### Work instructions
When you reach the line with "10. Output DMAs." in the listing below, transcribe it and each line after it up to and including the line with "The version passed", exactly and with nothing else.
───
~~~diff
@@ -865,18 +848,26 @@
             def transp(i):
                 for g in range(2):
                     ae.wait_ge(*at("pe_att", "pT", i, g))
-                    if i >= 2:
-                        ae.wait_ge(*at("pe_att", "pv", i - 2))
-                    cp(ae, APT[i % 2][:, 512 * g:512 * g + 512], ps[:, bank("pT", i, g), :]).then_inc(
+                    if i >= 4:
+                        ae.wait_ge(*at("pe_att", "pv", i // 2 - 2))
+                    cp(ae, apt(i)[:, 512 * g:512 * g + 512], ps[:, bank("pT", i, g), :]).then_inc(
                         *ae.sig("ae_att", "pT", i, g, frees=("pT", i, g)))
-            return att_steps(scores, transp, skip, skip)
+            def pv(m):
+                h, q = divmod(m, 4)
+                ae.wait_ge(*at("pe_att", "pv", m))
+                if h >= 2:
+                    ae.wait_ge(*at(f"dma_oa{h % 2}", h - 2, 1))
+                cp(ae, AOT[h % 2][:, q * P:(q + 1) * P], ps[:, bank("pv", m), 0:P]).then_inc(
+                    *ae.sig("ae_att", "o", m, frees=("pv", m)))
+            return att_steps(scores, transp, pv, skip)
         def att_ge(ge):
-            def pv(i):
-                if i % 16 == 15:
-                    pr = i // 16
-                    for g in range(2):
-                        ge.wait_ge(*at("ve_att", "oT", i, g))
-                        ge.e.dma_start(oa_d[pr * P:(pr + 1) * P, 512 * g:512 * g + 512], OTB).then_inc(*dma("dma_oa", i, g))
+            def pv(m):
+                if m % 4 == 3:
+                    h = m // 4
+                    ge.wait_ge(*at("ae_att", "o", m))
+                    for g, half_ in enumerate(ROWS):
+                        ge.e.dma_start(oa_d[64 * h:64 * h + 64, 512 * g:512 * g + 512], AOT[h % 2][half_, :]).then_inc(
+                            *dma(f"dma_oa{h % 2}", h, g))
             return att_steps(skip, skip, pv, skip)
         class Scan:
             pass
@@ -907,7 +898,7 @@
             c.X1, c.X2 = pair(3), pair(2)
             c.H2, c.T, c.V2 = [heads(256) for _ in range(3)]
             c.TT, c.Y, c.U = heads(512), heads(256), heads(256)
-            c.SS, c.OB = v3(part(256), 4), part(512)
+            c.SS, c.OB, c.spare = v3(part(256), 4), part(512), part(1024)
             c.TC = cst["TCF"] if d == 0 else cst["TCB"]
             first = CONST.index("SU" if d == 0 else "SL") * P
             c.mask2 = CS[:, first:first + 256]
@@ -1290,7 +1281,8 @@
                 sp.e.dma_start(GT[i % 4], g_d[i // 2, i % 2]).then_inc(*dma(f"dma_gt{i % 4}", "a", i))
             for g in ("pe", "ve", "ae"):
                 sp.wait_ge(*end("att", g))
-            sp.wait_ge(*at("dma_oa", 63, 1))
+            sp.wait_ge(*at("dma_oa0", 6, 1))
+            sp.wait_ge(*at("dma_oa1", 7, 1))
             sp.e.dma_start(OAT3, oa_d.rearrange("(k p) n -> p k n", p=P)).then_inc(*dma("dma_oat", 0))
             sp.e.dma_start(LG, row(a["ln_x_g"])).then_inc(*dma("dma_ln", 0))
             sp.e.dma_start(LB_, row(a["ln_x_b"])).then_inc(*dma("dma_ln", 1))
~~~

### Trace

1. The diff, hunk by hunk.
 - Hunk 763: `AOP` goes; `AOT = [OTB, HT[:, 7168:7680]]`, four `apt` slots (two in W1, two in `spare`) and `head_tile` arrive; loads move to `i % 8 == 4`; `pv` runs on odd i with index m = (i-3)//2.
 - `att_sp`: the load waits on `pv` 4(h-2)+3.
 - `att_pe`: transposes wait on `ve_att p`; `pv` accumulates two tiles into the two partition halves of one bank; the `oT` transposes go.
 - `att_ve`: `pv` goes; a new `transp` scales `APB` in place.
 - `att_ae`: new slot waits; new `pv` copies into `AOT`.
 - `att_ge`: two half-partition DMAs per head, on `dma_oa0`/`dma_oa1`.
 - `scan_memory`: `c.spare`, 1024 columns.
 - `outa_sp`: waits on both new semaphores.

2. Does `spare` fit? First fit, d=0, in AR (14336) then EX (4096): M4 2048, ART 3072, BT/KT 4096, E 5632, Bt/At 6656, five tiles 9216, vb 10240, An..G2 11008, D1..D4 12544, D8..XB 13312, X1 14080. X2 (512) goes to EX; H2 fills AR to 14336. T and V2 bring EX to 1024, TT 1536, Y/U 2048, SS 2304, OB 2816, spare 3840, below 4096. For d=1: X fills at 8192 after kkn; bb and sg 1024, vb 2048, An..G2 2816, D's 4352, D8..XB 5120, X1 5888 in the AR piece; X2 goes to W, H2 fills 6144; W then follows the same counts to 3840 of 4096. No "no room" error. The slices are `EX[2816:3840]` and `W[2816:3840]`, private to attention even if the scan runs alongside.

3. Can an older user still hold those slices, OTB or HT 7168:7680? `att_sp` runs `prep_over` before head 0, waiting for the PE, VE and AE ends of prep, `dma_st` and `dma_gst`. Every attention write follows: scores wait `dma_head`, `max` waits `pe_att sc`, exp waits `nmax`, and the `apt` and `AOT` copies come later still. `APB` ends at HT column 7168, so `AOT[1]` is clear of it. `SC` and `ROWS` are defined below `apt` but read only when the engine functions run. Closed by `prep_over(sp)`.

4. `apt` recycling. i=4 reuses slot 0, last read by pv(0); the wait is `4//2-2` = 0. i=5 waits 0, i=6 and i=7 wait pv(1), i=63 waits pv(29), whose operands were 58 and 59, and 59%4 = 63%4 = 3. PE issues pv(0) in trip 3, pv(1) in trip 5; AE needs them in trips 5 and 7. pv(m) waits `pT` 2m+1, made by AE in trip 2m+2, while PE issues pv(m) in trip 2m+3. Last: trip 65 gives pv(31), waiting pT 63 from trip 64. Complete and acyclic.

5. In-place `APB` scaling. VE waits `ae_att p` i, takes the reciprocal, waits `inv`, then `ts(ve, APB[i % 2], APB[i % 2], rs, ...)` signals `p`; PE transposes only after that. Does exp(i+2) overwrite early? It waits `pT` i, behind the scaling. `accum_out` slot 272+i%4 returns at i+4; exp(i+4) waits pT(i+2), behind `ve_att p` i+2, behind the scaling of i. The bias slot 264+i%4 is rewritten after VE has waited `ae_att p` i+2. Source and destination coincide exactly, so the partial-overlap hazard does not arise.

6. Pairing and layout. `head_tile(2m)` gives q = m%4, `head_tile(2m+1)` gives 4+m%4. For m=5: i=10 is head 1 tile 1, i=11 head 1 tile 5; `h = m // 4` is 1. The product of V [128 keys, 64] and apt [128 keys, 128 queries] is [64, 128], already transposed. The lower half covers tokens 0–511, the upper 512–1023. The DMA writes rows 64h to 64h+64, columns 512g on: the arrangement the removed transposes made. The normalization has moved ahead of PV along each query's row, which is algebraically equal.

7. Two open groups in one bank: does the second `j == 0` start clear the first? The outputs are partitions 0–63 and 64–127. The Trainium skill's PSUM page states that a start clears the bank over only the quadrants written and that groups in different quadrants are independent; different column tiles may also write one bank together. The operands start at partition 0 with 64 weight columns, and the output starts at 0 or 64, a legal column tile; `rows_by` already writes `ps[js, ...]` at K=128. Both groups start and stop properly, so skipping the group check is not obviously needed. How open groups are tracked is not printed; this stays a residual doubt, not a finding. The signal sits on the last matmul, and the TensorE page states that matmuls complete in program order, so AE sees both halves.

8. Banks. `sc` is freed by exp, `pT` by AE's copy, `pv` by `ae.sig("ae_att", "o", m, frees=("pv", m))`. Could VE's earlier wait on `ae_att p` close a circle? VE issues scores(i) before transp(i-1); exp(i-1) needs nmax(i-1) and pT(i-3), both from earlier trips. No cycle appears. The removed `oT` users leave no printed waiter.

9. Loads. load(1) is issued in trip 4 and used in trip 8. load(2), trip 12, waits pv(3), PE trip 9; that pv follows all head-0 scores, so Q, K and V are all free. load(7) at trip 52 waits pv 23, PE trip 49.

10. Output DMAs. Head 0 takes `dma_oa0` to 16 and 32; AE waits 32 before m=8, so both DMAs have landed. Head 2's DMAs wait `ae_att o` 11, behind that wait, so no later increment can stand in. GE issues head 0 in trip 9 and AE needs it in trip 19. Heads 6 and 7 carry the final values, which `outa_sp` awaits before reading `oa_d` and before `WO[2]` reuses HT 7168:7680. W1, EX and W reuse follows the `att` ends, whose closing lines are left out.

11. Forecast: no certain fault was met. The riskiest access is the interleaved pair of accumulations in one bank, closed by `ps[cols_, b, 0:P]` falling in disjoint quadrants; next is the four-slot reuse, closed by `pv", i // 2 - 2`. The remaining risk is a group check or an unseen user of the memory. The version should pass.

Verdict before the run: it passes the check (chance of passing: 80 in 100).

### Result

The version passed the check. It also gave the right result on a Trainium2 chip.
───
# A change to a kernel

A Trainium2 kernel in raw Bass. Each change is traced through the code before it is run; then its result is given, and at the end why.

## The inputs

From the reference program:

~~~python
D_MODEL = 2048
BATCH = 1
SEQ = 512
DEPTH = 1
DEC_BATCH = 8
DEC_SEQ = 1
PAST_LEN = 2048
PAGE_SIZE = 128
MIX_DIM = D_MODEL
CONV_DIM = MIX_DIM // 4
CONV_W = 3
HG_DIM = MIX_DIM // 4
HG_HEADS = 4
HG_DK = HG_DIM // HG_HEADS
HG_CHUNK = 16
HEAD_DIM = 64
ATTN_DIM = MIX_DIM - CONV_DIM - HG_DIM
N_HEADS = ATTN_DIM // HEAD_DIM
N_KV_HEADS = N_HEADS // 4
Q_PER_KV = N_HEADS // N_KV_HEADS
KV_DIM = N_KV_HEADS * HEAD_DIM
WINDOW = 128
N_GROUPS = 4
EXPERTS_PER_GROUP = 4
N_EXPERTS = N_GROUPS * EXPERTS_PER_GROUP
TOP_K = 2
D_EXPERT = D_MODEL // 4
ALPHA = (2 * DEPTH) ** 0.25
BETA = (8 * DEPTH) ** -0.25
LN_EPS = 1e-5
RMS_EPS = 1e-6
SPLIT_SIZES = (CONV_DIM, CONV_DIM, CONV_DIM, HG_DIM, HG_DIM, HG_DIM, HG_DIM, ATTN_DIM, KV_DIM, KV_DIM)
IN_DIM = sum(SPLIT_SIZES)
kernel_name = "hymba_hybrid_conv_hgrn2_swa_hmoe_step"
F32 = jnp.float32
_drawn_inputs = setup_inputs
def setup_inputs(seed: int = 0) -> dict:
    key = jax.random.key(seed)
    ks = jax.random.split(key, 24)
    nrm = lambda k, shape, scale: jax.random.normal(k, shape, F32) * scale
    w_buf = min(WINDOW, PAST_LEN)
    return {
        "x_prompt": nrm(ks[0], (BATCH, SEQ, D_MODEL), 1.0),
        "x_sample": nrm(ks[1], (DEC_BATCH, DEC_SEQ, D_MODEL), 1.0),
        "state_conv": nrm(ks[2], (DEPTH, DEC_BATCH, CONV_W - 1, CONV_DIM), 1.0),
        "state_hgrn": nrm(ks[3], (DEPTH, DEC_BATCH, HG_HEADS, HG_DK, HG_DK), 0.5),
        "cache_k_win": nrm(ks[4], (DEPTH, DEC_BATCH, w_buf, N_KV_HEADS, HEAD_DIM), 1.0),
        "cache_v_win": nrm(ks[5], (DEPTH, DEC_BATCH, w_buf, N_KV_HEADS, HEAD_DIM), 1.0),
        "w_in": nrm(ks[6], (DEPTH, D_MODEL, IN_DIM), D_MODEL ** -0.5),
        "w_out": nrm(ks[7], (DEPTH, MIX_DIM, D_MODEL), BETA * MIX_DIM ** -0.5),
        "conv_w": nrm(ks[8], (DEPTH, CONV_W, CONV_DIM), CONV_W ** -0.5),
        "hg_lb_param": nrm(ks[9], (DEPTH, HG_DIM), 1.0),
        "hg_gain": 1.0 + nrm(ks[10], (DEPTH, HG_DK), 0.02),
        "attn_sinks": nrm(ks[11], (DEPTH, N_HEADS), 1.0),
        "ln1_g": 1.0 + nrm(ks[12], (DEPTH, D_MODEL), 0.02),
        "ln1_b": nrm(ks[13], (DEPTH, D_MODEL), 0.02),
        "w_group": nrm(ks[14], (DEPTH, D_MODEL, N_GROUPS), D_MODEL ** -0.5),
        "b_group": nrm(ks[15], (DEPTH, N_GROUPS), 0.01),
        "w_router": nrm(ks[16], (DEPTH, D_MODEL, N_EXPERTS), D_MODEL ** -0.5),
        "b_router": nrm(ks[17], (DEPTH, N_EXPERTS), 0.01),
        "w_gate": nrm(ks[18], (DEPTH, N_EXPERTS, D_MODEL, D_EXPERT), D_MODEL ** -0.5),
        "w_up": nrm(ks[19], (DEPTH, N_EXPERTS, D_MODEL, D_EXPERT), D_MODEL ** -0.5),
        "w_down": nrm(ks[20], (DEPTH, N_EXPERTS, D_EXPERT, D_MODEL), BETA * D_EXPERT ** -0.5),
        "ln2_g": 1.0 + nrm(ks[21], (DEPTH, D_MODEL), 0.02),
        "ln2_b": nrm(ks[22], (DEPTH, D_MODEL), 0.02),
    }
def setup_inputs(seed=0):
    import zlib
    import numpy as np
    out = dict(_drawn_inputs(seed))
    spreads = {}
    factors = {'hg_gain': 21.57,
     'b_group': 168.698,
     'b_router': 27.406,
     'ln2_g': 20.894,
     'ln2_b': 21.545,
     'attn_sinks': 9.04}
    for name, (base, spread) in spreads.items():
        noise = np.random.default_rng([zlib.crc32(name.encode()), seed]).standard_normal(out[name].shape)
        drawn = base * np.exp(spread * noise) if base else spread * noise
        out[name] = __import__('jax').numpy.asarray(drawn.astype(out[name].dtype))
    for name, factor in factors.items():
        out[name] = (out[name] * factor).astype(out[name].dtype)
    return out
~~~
───
### Result of this task
10. Output DMAs. Head 0 takes `dma_oa0` to 16 and 32; AE waits 32 before m=8, so both DMAs have landed. Head 2's DMAs wait `ae_att o` 11, behind that wait, so no later increment can stand in. GE issues head 0 in trip 9 and AE needs it in trip 19. Heads 6 and 7 carry the final values, which `outa_sp` awaits before reading `oa_d` and before `WO[2]` reuses HT 7168:7680. W1, EX and W reuse follows the `att` ends, whose closing lines are left out.

11. Forecast: no certain fault was met. The riskiest access is the interleaved pair of accumulations in one bank, closed by `ps[cols_, b, 0:P]` falling in disjoint quadrants; next is the four-slot reuse, closed by `pv", i // 2 - 2`. The remaining risk is a group check or an unseen user of the memory. The version should pass.

Verdict before the run: it passes the check (chance of passing: 80 in 100).

### Result

The version passed the check. It also gave the right result on a Trainium2 chip.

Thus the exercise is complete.